## Problem to work on
Take the records below and print them verbatim up to and including the line that carries "-924,7 +924,10 @@".

*** Opening Input data ***

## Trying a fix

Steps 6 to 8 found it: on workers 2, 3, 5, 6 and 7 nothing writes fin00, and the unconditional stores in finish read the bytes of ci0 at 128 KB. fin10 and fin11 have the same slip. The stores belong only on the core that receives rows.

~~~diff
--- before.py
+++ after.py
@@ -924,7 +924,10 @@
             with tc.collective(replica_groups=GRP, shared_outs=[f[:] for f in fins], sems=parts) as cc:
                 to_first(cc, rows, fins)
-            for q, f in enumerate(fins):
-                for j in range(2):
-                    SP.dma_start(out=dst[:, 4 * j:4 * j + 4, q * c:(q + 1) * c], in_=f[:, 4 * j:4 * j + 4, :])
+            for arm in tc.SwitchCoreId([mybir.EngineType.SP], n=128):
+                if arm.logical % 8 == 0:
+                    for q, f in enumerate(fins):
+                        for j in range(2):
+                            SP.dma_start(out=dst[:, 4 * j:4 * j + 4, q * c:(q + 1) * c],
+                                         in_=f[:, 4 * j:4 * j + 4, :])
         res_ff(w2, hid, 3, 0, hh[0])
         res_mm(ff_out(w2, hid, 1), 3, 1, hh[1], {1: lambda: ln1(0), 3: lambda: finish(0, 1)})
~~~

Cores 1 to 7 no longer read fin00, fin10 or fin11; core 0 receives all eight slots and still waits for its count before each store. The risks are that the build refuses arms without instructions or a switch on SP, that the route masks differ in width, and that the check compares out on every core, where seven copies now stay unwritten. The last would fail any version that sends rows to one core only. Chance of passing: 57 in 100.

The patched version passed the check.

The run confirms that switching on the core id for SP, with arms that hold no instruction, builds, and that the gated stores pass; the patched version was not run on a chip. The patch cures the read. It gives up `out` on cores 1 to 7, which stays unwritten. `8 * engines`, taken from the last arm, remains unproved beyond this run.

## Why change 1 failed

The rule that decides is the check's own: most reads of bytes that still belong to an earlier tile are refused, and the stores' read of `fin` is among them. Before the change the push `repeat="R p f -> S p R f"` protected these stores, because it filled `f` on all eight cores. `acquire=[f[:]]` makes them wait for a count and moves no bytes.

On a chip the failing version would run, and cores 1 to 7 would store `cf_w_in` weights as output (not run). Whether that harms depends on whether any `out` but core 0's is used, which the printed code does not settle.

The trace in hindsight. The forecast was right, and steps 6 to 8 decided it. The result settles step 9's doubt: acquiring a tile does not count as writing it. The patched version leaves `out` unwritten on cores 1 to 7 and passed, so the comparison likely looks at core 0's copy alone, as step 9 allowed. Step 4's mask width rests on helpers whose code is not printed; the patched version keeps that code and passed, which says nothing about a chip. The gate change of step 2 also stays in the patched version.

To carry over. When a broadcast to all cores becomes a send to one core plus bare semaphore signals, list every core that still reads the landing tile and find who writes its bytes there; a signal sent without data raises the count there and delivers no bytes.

*** Closing Input data ***

## Written response
## Trying a fix

Steps 6 to 8 found it: on workers 2, 3, 5, 6 and 7 nothing writes fin00, and the unconditional stores in finish read the bytes of ci0 at 128 KB. fin10 and fin11 have the same slip. The stores belong only on the core that receives rows.

~~~diff
--- before.py
+++ after.py
@@ -924,7 +924,10 @@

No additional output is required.